What to do>
Under this line are the records; write out word for word the part that begins at the line containing "- The rival, ScalarE" and ends at the line containing "in its parts.**", and no more.

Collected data
____

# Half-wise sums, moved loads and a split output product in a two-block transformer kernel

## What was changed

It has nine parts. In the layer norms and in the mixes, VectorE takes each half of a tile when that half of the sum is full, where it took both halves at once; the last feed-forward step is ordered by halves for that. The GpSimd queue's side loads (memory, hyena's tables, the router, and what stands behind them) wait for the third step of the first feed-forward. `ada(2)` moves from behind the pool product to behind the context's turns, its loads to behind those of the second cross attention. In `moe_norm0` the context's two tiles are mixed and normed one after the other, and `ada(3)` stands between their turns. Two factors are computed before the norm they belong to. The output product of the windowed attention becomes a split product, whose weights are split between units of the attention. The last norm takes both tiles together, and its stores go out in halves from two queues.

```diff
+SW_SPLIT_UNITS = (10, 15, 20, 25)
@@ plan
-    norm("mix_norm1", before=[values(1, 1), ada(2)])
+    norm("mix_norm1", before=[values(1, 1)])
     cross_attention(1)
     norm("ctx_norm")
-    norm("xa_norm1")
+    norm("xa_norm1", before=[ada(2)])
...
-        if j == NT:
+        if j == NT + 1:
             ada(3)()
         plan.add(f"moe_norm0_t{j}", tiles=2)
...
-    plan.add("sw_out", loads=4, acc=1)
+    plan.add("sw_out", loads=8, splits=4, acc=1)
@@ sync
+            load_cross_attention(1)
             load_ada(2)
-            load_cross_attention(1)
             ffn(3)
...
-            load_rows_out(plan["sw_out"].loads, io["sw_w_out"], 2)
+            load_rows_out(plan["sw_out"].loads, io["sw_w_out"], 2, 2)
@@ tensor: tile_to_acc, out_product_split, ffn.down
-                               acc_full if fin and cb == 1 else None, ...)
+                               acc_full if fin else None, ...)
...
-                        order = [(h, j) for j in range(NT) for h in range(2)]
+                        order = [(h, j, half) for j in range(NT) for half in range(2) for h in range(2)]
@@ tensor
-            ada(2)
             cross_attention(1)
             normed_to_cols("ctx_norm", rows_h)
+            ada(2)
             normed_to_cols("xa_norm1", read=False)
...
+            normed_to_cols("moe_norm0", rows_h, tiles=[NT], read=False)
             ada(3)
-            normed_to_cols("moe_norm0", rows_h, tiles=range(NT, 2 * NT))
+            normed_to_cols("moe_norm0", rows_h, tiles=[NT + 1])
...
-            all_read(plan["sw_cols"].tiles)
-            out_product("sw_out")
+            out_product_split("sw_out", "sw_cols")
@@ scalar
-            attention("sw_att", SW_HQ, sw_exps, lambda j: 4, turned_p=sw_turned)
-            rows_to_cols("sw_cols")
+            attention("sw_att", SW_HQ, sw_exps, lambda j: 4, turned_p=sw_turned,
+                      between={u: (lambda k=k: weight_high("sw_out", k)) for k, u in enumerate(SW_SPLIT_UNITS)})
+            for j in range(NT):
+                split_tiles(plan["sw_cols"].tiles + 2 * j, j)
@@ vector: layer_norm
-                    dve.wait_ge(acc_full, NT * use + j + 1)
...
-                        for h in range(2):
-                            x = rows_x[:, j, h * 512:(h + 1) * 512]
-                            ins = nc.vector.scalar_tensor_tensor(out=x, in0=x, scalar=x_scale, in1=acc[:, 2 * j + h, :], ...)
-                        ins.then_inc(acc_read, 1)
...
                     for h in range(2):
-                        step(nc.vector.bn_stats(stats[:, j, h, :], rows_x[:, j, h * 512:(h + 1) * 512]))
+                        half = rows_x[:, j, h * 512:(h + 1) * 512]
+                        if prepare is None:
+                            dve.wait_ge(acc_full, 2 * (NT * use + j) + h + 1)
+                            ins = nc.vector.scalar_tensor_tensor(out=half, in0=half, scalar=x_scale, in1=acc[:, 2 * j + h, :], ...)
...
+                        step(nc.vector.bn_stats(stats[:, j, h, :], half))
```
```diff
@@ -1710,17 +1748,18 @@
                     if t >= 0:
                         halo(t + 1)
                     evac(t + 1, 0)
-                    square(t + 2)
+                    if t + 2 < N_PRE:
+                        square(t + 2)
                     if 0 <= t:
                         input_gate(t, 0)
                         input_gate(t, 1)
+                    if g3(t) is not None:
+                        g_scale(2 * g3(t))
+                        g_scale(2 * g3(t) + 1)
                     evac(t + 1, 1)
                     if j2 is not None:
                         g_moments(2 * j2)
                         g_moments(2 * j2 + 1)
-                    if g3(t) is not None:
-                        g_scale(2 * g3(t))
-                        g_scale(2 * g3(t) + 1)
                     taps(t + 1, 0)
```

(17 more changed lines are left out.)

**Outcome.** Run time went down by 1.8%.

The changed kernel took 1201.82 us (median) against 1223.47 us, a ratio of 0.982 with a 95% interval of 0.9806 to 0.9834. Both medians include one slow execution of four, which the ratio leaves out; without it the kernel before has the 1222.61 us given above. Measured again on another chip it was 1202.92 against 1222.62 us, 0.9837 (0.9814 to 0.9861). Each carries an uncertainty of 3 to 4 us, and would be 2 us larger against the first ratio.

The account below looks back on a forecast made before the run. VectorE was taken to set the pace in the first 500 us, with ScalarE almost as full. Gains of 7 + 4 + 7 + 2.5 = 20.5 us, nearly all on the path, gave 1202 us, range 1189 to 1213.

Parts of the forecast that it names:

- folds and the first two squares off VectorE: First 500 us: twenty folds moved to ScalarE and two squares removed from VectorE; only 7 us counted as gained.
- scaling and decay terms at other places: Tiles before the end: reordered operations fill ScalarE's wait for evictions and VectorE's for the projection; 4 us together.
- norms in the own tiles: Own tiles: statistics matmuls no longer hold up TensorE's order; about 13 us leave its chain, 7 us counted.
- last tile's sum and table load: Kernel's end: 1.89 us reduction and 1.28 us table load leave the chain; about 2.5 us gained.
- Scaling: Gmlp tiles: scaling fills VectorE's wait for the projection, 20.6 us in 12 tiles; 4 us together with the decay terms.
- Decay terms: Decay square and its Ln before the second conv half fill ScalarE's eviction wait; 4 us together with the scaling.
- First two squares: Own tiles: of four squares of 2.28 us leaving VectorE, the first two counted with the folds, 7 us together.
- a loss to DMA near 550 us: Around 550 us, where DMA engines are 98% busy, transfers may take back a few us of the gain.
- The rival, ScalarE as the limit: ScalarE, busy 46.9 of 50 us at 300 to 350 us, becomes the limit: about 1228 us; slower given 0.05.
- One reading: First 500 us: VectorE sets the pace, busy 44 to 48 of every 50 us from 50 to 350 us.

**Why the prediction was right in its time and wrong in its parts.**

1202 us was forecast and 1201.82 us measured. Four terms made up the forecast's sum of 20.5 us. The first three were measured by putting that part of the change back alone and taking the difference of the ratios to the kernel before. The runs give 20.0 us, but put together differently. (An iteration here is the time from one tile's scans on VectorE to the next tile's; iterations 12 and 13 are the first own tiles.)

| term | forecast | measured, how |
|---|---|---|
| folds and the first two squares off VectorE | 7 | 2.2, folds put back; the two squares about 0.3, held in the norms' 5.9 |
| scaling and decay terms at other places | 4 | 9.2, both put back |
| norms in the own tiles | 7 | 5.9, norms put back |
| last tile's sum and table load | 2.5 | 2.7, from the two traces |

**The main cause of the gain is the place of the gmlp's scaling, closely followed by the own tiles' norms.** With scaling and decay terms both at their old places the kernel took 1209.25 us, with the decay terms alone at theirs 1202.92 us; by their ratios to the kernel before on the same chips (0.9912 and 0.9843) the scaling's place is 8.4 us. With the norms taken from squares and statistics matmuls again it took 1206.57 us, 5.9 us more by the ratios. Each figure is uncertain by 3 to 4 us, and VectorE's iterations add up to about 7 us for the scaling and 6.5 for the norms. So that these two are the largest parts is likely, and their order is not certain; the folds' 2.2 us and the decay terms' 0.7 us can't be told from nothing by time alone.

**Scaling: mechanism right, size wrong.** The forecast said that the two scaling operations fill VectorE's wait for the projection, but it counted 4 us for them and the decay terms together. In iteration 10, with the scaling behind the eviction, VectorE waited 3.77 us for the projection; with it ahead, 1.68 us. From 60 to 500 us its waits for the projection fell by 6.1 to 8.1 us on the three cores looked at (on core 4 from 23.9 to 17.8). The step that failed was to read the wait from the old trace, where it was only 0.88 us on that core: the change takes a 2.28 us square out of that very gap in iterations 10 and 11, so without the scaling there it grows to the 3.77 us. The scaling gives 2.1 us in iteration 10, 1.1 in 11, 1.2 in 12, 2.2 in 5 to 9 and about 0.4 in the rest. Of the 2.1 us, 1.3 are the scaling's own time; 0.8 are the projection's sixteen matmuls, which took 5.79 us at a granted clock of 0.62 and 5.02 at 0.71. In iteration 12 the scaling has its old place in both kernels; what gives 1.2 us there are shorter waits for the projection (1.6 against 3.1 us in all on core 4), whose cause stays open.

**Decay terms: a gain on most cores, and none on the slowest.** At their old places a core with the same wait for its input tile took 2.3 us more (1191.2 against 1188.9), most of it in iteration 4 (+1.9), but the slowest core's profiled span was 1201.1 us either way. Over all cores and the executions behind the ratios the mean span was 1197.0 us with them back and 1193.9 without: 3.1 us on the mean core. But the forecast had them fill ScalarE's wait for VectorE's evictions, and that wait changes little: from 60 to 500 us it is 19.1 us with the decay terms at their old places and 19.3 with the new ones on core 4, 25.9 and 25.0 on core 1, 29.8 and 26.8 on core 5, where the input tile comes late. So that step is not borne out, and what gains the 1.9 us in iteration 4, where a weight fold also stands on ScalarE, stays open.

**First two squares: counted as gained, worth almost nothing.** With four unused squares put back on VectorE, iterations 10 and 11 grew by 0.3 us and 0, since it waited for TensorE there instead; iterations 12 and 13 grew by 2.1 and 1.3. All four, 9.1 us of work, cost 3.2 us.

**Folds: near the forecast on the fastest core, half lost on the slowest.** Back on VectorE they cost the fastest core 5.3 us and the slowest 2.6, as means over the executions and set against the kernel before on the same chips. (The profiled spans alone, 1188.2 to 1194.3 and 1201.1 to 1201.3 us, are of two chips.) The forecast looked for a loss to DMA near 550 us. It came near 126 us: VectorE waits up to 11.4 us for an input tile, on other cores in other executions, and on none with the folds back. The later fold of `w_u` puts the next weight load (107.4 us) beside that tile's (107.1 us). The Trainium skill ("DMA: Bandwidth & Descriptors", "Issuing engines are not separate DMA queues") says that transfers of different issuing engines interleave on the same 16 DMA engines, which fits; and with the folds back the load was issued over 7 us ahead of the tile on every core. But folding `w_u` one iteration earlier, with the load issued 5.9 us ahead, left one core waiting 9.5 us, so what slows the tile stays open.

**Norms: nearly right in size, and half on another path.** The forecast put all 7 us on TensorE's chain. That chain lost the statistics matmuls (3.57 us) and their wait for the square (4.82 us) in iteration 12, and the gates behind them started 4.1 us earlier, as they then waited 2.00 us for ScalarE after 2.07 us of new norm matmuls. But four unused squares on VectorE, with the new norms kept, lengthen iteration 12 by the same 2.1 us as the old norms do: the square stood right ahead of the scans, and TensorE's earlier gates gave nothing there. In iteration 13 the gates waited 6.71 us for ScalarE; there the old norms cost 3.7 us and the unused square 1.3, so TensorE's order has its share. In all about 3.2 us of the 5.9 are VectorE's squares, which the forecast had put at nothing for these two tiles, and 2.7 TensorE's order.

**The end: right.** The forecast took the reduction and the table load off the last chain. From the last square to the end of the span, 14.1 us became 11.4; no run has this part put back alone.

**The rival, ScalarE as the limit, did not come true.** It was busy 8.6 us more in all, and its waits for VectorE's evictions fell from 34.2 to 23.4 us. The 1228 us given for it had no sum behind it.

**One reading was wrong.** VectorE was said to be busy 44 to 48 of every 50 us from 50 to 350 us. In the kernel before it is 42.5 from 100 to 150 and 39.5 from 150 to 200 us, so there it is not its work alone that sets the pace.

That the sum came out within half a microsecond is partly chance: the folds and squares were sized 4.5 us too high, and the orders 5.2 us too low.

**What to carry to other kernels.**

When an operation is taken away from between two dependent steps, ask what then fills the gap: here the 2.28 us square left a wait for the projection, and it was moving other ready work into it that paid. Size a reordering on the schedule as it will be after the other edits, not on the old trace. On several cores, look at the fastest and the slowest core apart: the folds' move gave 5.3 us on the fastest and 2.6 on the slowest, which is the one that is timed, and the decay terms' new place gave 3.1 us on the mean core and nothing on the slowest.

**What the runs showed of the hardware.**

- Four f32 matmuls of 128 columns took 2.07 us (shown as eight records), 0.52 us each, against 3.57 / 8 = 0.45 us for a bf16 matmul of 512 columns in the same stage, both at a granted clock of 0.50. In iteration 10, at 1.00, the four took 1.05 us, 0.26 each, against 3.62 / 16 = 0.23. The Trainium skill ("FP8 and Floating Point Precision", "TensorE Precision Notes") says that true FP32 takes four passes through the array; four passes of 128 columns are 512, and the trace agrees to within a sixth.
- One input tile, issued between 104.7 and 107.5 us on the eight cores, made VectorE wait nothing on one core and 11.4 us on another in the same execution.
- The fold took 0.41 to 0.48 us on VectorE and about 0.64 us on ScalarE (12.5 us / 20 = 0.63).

____

Written answer>
- The rival, ScalarE as the limit: ScalarE, busy 46.9 of 50 us at 300 to 350 us, becomes the limit: about 1228 us; slower given 0.05.
- One reading: First 500 us: VectorE sets the pace, busy 44 to 48 of every 50 us from 50 to 350 us.

**Why the prediction was right in its time and wrong in its parts.**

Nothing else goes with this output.